■ Data items:

- - -

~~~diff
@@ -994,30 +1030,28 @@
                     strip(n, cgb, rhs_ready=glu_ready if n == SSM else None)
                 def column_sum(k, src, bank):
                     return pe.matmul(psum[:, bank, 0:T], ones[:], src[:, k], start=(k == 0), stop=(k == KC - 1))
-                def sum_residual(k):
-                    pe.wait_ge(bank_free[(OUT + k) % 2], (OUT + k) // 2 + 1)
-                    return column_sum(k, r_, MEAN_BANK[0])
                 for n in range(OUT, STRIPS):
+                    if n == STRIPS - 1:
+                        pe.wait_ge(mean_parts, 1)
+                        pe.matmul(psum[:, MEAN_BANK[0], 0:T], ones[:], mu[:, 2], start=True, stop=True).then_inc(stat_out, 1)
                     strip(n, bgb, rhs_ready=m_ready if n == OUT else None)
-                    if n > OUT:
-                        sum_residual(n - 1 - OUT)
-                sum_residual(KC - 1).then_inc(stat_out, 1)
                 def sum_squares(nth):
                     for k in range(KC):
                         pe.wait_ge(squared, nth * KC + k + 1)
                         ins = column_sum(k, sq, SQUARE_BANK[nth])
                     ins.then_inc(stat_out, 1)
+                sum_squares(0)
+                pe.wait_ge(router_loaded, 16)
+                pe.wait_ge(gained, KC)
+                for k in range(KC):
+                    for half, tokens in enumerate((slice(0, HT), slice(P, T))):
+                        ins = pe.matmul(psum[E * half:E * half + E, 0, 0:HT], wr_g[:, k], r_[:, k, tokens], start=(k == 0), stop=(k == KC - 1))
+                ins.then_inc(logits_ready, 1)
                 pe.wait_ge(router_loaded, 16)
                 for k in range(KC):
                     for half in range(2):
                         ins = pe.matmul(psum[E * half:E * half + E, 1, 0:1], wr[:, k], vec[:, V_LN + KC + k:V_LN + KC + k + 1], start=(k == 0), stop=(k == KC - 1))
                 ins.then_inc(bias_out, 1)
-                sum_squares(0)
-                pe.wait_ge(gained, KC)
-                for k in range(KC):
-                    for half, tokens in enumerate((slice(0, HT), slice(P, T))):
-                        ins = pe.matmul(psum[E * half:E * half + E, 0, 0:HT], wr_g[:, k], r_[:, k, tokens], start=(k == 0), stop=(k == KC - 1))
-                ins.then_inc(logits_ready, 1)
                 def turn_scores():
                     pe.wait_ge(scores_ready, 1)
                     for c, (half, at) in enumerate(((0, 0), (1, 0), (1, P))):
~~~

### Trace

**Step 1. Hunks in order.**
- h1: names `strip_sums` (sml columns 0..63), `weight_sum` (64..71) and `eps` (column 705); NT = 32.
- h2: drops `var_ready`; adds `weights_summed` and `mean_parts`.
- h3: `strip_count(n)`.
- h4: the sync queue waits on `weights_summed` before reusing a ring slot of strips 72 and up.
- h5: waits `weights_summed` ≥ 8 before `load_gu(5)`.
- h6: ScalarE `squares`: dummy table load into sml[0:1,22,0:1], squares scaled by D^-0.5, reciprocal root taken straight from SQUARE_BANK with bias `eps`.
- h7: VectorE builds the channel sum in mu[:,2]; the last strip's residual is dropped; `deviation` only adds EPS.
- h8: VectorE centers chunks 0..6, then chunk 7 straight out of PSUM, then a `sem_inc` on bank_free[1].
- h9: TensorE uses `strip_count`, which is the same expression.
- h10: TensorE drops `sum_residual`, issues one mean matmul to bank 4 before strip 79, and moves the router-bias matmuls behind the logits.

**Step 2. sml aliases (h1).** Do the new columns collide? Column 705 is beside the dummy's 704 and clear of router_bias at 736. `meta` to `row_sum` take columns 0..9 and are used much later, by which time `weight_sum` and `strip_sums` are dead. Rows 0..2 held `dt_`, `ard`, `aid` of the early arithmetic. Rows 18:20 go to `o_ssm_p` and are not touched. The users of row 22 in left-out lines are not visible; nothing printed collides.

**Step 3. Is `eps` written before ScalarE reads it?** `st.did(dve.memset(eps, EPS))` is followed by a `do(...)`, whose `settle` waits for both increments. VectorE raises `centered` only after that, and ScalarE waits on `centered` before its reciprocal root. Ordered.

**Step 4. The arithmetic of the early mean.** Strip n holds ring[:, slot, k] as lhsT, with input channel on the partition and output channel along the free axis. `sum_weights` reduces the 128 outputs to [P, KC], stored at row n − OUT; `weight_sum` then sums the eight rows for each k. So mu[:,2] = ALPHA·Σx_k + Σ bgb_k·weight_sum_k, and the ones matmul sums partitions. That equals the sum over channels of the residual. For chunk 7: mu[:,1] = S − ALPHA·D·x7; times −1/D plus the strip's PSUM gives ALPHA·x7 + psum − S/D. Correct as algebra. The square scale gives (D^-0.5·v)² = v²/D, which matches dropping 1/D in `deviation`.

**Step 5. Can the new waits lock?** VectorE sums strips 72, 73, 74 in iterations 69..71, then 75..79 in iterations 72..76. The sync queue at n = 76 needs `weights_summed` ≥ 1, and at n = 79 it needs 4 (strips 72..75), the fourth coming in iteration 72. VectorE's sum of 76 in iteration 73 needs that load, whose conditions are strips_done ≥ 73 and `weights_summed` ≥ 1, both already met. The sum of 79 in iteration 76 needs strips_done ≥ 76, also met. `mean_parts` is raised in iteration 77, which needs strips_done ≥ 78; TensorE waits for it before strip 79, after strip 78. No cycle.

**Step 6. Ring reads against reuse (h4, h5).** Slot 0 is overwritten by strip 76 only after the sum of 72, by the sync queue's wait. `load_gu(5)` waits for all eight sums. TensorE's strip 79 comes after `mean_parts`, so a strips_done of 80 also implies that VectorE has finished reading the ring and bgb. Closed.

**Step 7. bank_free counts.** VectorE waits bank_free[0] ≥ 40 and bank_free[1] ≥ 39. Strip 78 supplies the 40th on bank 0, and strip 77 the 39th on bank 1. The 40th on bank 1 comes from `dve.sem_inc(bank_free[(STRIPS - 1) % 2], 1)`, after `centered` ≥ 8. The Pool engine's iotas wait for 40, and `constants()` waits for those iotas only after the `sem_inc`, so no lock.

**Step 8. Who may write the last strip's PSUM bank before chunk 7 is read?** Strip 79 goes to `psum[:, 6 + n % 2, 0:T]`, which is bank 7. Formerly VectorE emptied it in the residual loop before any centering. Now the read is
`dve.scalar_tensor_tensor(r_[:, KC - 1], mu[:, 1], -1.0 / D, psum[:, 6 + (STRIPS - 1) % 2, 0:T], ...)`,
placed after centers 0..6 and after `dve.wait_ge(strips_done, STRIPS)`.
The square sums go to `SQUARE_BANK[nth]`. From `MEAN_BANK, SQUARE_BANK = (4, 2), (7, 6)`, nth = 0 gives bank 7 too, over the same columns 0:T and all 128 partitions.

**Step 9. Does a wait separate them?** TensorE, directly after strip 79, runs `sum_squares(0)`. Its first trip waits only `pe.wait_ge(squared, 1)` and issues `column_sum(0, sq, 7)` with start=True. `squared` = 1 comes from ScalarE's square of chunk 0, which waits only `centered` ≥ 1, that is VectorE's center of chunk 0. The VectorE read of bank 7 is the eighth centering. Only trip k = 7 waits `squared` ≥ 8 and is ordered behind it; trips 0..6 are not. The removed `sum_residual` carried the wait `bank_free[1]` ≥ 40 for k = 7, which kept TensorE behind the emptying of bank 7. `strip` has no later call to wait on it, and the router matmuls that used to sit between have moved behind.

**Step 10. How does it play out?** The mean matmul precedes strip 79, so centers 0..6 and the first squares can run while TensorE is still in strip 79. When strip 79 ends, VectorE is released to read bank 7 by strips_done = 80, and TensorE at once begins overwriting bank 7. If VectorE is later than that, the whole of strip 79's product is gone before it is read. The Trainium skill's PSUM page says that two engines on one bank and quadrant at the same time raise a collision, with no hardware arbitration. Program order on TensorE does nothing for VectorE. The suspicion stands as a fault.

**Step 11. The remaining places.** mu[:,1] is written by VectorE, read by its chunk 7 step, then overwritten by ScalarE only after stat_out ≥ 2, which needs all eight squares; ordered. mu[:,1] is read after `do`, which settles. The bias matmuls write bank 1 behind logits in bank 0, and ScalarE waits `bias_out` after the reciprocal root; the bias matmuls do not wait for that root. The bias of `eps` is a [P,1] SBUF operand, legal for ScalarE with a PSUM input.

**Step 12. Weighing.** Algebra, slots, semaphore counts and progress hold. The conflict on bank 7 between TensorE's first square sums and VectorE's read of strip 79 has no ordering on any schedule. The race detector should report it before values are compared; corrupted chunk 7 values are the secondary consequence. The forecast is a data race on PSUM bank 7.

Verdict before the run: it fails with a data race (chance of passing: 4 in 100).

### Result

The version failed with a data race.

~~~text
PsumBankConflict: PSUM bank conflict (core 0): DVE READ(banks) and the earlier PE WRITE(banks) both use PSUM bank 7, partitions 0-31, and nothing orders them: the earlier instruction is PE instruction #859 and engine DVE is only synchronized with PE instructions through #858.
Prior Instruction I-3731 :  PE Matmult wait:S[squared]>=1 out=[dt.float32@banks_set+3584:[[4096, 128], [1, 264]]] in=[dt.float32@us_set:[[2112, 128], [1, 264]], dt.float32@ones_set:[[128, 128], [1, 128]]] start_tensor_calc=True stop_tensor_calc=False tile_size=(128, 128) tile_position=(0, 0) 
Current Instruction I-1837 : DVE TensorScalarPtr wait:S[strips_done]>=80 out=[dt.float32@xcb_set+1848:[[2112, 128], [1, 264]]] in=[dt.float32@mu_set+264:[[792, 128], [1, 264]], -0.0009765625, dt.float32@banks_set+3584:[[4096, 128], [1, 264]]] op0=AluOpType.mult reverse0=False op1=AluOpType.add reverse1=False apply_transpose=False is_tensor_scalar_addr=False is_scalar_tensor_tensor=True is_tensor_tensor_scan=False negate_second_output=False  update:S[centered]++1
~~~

- - -

■ Task details:
The lines above that hold "centers" are the result; show every one of them.

■ Solution for this exercise:
- h8: VectorE centers chunks 0..6, then chunk 7 straight out of PSUM, then a `sem_inc` on bank_free[1].
placed after centers 0..6 and after `dve.wait_ge(strips_done, STRIPS)`.
**Step 10. How does it play out?** The mean matmul precedes strip 79, so centers 0..6 and the first squares can run while TensorE is still in strip 79. When strip 79 ends, VectorE is released to read bank 7 by strips_done = 80, and TensorE at once begins overwriting bank 7. If VectorE is later than that, the whole of strip 79's product is gone before it is read. The Trainium skill's PSUM page says that two engines on one bank and quadrant at the same time raise a collision, with no hardware arbitration. Program order on TensorE does nothing for VectorE. The suspicion stands as a fault.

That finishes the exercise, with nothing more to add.